INPUT DATA

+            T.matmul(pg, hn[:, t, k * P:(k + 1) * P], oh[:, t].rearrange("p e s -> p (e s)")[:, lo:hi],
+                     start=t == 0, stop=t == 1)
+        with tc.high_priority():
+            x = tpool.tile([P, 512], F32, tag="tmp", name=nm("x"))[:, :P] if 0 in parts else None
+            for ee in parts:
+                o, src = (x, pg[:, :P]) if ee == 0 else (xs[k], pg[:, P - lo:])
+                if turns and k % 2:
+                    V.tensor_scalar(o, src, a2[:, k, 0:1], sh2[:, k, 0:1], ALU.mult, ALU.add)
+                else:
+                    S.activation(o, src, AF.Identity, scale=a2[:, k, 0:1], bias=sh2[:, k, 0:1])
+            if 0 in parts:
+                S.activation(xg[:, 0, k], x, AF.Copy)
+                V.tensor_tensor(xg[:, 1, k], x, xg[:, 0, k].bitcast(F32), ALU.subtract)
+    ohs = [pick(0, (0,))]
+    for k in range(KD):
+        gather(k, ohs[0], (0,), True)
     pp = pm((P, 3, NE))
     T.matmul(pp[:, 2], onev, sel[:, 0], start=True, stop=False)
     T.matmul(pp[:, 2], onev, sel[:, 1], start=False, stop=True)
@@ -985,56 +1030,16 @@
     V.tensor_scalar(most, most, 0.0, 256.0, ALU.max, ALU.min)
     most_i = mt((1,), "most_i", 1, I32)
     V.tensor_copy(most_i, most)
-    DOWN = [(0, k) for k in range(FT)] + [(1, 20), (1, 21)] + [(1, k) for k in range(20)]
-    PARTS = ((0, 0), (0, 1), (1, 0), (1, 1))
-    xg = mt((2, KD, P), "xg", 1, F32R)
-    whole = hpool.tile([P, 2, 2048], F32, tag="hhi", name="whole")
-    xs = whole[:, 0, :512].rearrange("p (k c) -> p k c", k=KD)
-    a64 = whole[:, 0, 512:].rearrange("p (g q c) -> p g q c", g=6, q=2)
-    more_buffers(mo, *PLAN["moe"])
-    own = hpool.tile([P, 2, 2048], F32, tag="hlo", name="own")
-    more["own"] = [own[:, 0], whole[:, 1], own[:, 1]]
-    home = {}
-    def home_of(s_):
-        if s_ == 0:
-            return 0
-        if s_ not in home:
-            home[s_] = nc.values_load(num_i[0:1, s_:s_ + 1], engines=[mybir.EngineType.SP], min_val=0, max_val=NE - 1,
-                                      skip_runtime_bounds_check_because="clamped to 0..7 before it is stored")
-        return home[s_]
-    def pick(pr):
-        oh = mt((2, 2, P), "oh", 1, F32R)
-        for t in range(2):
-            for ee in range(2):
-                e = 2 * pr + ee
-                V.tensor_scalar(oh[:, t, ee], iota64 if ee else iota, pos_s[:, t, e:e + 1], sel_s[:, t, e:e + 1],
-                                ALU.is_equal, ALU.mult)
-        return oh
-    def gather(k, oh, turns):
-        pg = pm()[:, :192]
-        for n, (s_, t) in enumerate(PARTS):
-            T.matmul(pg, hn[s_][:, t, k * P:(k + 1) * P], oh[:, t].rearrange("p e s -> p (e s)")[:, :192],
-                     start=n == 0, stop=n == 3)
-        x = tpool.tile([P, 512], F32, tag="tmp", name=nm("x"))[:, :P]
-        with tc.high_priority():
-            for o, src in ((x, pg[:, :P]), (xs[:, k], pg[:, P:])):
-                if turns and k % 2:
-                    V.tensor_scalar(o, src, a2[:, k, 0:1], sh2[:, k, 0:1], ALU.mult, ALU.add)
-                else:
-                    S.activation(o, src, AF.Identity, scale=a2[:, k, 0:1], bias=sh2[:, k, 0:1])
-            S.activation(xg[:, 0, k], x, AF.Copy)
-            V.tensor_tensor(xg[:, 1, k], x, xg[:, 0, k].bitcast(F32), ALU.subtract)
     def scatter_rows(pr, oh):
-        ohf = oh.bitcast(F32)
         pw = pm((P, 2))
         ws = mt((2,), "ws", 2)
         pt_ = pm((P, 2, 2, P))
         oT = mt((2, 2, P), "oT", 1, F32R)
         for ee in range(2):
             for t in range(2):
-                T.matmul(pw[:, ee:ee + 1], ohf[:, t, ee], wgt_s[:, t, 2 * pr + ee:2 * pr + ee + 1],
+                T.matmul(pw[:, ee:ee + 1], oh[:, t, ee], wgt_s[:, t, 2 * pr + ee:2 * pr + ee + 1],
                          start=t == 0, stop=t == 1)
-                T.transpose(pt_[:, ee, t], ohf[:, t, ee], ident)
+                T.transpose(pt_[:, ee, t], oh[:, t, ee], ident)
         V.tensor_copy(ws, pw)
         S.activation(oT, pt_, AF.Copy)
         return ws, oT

ABOUT THIS TASK
Keeping every word in place, restate the entries above.

OUTPUT OF THE TASK
+            T.matmul(pg, hn[:, t, k * P:(k + 1) * P], oh[:, t].rearrange("p e s -> p (e s)")[:, lo:hi],
+                     start=t == 0, stop=t == 1)
+        with tc.high_priority():
+            x = tpool.tile([P, 512], F32, tag="tmp", name=nm("x"))[:, :P] if 0 in parts else None
+            for ee in parts:
+                o, src = (x, pg[:, :P]) if ee == 0 else (xs[k], pg[:, P - lo:])
+                if turns and k % 2:
+                    V.tensor_scalar(o, src, a2[:, k, 0:1], sh2[:, k, 0:1], ALU.mult, ALU.add)
+                else:
+                    S.activation(o, src, AF.Identity, scale=a2[:, k, 0:1], bias=sh2[:, k, 0:1])
+            if 0 in parts:
+                S.activation(xg[:, 0, k], x, AF.Copy)
+                V.tensor_tensor(xg[:, 1, k], x, xg[:, 0, k].bitcast(F32), ALU.subtract)
+    ohs = [pick(0, (0,))]
+    for k in range(KD):
+        gather(k, ohs[0], (0,), True)
     pp = pm((P, 3, NE))
     T.matmul(pp[:, 2], onev, sel[:, 0], start=True, stop=False)
     T.matmul(pp[:, 2], onev, sel[:, 1], start=False, stop=True)
@@ -985,56 +1030,16 @@
     V.tensor_scalar(most, most, 0.0, 256.0, ALU.max, ALU.min)
     most_i = mt((1,), "most_i", 1, I32)
     V.tensor_copy(most_i, most)
-    DOWN = [(0, k) for k in range(FT)] + [(1, 20), (1, 21)] + [(1, k) for k in range(20)]
-    PARTS = ((0, 0), (0, 1), (1, 0), (1, 1))
-    xg = mt((2, KD, P), "xg", 1, F32R)
-    whole = hpool.tile([P, 2, 2048], F32, tag="hhi", name="whole")
-    xs = whole[:, 0, :512].rearrange("p (k c) -> p k c", k=KD)
-    a64 = whole[:, 0, 512:].rearrange("p (g q c) -> p g q c", g=6, q=2)
-    more_buffers(mo, *PLAN["moe"])
-    own = hpool.tile([P, 2, 2048], F32, tag="hlo", name="own")
-    more["own"] = [own[:, 0], whole[:, 1], own[:, 1]]
-    home = {}
-    def home_of(s_):
-        if s_ == 0:
-            return 0
-        if s_ not in home:
-            home[s_] = nc.values_load(num_i[0:1, s_:s_ + 1], engines=[mybir.EngineType.SP], min_val=0, max_val=NE - 1,
-                                      skip_runtime_bounds_check_because="clamped to 0..7 before it is stored")
-        return home[s_]
-    def pick(pr):
-        oh = mt((2, 2, P), "oh", 1, F32R)
-        for t in range(2):
-            for ee in range(2):
-                e = 2 * pr + ee
-                V.tensor_scalar(oh[:, t, ee], iota64 if ee else iota, pos_s[:, t, e:e + 1], sel_s[:, t, e:e + 1],
-                                ALU.is_equal, ALU.mult)
-        return oh
-    def gather(k, oh, turns):
-        pg = pm()[:, :192]
-        for n, (s_, t) in enumerate(PARTS):
-            T.matmul(pg, hn[s_][:, t, k * P:(k + 1) * P], oh[:, t].rearrange("p e s -> p (e s)")[:, :192],
-                     start=n == 0, stop=n == 3)
-        x = tpool.tile([P, 512], F32, tag="tmp", name=nm("x"))[:, :P]
-        with tc.high_priority():
-            for o, src in ((x, pg[:, :P]), (xs[:, k], pg[:, P:])):
-                if turns and k % 2:
-                    V.tensor_scalar(o, src, a2[:, k, 0:1], sh2[:, k, 0:1], ALU.mult, ALU.add)
-                else:
-                    S.activation(o, src, AF.Identity, scale=a2[:, k, 0:1], bias=sh2[:, k, 0:1])
-            S.activation(xg[:, 0, k], x, AF.Copy)
-            V.tensor_tensor(xg[:, 1, k], x, xg[:, 0, k].bitcast(F32), ALU.subtract)
     def scatter_rows(pr, oh):
-        ohf = oh.bitcast(F32)
         pw = pm((P, 2))
         ws = mt((2,), "ws", 2)
         pt_ = pm((P, 2, 2, P))
         oT = mt((2, 2, P), "oT", 1, F32R)
         for ee in range(2):
             for t in range(2):
-                T.matmul(pw[:, ee:ee + 1], ohf[:, t, ee], wgt_s[:, t, 2 * pr + ee:2 * pr + ee + 1],
+                T.matmul(pw[:, ee:ee + 1], oh[:, t, ee], wgt_s[:, t, 2 * pr + ee:2 * pr + ee + 1],
                          start=t == 0, stop=t == 1)
-                T.transpose(pt_[:, ee, t], ohf[:, t, ee], ident)
+                T.transpose(pt_[:, ee, t], oh[:, t, ee], ident)
         V.tensor_copy(ws, pw)
         S.activation(oT, pt_, AF.Copy)
         return ws, oT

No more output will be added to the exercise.